**DATA FOR PROCESSING:**
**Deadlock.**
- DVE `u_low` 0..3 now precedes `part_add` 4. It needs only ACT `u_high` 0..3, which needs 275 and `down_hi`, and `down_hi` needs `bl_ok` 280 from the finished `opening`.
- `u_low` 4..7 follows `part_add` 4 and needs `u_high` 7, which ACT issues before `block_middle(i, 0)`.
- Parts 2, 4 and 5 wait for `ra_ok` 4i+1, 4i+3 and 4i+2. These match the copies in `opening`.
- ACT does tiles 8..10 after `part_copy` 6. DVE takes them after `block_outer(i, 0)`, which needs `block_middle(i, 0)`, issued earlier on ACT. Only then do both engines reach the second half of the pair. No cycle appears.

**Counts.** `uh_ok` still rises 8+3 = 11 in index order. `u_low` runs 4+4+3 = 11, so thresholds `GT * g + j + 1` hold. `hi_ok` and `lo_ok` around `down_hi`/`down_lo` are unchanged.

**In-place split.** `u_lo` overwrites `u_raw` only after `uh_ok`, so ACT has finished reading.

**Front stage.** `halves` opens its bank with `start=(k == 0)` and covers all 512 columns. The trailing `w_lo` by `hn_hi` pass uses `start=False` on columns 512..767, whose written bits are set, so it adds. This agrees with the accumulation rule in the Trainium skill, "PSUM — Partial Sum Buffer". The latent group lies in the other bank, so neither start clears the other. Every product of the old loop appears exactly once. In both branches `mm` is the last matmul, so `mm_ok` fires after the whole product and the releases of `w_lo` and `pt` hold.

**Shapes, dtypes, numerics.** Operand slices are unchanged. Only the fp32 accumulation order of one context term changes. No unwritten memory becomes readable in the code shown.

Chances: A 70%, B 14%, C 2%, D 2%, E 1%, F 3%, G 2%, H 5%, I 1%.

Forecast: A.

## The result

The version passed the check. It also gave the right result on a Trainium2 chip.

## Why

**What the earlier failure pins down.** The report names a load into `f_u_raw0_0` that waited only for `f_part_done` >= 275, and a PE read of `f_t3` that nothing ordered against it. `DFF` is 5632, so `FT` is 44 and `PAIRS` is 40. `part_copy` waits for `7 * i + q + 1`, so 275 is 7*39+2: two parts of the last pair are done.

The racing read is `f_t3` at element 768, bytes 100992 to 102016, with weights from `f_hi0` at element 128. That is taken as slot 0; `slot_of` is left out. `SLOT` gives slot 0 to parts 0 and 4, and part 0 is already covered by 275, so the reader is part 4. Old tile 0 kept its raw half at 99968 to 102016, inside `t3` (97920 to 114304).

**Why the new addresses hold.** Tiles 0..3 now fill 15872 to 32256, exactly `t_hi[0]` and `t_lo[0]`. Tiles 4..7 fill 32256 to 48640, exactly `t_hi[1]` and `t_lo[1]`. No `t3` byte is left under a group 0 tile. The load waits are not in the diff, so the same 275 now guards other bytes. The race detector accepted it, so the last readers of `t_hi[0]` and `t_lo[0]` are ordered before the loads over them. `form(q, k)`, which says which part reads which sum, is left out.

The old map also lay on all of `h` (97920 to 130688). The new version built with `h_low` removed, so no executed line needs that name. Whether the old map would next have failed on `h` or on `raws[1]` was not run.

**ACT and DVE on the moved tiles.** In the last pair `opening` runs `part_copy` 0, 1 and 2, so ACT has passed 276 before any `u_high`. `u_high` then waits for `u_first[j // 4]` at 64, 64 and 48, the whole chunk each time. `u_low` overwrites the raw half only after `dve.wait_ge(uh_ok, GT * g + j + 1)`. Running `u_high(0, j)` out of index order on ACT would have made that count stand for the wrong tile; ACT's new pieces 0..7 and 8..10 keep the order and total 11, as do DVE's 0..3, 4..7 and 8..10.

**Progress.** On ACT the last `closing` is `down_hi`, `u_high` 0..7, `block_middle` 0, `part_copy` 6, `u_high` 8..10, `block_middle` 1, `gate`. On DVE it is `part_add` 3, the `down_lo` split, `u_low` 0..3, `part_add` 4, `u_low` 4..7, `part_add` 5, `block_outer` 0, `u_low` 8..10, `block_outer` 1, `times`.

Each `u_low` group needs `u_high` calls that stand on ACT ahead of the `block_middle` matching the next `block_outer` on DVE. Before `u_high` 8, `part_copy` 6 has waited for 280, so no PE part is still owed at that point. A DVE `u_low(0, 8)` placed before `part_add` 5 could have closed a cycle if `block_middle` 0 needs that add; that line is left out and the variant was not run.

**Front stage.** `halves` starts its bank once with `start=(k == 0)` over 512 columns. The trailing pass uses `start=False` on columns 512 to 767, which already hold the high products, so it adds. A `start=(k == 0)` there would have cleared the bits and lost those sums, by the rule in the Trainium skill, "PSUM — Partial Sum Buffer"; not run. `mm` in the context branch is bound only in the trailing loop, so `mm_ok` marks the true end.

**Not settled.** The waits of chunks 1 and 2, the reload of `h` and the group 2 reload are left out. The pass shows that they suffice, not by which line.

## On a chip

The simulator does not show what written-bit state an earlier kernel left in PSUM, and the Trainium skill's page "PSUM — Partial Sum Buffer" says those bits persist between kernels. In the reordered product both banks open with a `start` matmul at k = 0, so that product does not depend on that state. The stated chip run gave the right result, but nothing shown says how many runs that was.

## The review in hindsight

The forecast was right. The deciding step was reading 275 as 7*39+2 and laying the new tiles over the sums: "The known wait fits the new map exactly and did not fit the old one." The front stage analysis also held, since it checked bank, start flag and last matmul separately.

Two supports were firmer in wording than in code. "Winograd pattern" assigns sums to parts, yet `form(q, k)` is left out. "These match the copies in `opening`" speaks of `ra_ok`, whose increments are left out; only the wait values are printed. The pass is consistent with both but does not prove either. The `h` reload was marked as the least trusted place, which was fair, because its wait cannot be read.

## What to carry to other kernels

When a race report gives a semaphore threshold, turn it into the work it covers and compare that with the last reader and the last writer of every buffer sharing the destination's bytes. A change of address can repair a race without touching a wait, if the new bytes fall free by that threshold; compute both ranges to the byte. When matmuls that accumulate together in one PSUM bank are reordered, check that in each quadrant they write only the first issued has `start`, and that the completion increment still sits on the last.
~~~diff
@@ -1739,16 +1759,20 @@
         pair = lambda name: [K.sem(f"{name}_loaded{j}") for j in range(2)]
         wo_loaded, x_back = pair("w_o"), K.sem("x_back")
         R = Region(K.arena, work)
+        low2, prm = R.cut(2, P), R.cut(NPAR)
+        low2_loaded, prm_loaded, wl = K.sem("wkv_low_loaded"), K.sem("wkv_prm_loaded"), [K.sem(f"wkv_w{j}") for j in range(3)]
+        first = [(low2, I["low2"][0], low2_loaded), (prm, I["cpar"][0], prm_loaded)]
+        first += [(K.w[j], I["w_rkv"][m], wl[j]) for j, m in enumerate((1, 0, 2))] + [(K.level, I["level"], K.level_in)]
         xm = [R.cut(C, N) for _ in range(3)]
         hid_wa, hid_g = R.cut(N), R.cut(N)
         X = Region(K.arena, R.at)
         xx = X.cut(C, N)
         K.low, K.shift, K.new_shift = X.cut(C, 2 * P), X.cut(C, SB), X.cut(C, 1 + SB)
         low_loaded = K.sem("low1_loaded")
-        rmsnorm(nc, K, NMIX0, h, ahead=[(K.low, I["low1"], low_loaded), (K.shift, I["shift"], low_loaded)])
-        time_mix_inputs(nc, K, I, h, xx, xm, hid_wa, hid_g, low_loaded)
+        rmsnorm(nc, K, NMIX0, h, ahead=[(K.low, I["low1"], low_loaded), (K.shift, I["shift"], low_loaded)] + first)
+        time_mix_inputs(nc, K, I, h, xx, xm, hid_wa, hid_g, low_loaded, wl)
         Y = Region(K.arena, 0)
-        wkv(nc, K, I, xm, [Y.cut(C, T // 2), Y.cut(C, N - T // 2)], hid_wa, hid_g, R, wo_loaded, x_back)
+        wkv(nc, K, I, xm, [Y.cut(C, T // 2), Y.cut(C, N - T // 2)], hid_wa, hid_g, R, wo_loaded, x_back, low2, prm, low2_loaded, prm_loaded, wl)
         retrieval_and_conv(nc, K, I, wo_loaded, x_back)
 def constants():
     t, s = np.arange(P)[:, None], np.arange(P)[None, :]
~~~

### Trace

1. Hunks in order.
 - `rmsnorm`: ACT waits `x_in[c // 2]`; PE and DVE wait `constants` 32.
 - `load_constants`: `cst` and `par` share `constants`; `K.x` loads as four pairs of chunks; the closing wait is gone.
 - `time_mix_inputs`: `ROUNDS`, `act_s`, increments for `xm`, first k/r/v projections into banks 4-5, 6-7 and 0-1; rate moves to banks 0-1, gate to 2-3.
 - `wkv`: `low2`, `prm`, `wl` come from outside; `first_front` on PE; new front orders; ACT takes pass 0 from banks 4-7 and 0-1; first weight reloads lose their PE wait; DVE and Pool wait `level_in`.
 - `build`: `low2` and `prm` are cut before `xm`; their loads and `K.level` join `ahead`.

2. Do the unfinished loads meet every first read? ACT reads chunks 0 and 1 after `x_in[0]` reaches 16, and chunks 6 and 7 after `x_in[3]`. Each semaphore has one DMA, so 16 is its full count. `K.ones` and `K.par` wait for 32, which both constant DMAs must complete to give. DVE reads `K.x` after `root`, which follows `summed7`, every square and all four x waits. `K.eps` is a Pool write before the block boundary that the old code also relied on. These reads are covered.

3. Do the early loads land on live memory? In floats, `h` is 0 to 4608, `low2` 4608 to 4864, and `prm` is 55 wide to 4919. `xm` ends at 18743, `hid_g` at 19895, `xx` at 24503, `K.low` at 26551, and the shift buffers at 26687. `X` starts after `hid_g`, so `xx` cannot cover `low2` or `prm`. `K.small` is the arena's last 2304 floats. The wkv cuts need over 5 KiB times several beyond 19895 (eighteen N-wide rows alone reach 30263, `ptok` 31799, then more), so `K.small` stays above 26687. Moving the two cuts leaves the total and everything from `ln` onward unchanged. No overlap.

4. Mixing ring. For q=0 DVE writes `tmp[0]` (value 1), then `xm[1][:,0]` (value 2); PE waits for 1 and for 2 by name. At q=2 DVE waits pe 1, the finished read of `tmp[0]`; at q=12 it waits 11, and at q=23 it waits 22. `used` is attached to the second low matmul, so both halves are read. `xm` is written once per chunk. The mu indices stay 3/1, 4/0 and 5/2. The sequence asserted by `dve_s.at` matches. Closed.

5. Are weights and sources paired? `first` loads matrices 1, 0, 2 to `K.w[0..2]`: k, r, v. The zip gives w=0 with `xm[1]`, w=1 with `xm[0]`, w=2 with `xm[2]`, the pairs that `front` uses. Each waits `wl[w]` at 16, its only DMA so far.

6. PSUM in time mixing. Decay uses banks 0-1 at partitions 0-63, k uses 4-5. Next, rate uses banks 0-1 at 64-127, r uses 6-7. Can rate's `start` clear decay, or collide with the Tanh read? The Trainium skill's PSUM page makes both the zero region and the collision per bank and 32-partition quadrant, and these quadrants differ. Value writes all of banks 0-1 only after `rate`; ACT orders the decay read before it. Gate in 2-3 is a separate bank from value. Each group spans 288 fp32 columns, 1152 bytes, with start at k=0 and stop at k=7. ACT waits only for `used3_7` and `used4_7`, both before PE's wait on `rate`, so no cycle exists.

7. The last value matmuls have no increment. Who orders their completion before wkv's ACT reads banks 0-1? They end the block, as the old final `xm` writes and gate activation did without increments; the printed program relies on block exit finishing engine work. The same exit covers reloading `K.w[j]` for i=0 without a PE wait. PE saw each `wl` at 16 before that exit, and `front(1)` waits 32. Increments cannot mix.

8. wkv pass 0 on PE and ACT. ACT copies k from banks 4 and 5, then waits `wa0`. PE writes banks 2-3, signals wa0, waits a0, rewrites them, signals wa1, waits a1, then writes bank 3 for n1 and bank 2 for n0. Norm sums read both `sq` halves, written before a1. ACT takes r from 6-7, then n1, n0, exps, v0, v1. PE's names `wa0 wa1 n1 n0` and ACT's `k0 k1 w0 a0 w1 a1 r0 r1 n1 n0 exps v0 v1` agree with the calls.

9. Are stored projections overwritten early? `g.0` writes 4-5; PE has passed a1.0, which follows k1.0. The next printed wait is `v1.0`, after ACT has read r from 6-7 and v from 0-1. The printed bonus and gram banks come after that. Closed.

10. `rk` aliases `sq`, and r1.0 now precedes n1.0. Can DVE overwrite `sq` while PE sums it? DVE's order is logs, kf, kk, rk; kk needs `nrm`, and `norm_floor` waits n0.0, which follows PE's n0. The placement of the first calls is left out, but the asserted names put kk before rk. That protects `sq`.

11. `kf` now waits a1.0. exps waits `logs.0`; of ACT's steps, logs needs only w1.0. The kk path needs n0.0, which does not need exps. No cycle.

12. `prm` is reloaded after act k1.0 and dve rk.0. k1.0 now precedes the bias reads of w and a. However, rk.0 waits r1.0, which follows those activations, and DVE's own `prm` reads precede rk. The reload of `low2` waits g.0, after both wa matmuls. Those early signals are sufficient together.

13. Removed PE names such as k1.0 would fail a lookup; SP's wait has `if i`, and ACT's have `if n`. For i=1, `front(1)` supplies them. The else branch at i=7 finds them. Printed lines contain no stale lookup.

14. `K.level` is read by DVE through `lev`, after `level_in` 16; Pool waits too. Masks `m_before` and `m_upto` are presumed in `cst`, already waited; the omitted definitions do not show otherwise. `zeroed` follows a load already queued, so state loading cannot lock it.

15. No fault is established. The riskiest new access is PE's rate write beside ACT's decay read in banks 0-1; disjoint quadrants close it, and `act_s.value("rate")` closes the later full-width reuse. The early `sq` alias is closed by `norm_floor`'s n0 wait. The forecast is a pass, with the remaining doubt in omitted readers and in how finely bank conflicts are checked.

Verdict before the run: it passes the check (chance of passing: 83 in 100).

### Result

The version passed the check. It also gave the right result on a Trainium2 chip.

**INSTRUCTIONS FOR THE TASK:**
The lines to return run from the one containing "are sufficient together." through the last line of the material above. Please reproduce them exactly.

**RESPONSE BELOW:**
12. `prm` is reloaded after act k1.0 and dve rk.0. k1.0 now precedes the bias reads of w and a. However, rk.0 waits r1.0, which follows those activations, and DVE's own `prm` reads precede rk. The reload of `low2` waits g.0, after both wa matmuls. Those early signals are sufficient together.

13. Removed PE names such as k1.0 would fail a lookup; SP's wait has `if i`, and ACT's have `if n`. For i=1, `front(1)` supplies them. The else branch at i=7 finds them. Printed lines contain no stale lookup.

14. `K.level` is read by DVE through `lev`, after `level_in` 16; Pool waits too. Masks `m_before` and `m_upto` are presumed in `cst`, already waited; the omitted definitions do not show otherwise. `zeroed` follows a load already queued, so state loading cannot lock it.

15. No fault is established. The riskiest new access is PE's rate write beside ACT's decay read in banks 0-1; disjoint quadrants close it, and `act_s.value("rate")` closes the later full-width reuse. The early `sq` alias is closed by `norm_floor`'s n0 wait. The forecast is a pass, with the remaining doubt in omitted readers and in how finely bank conflicts are checked.

Verdict before the run: it passes the check (chance of passing: 83 in 100).

### Result

The version passed the check. It also gave the right result on a Trainium2 chip.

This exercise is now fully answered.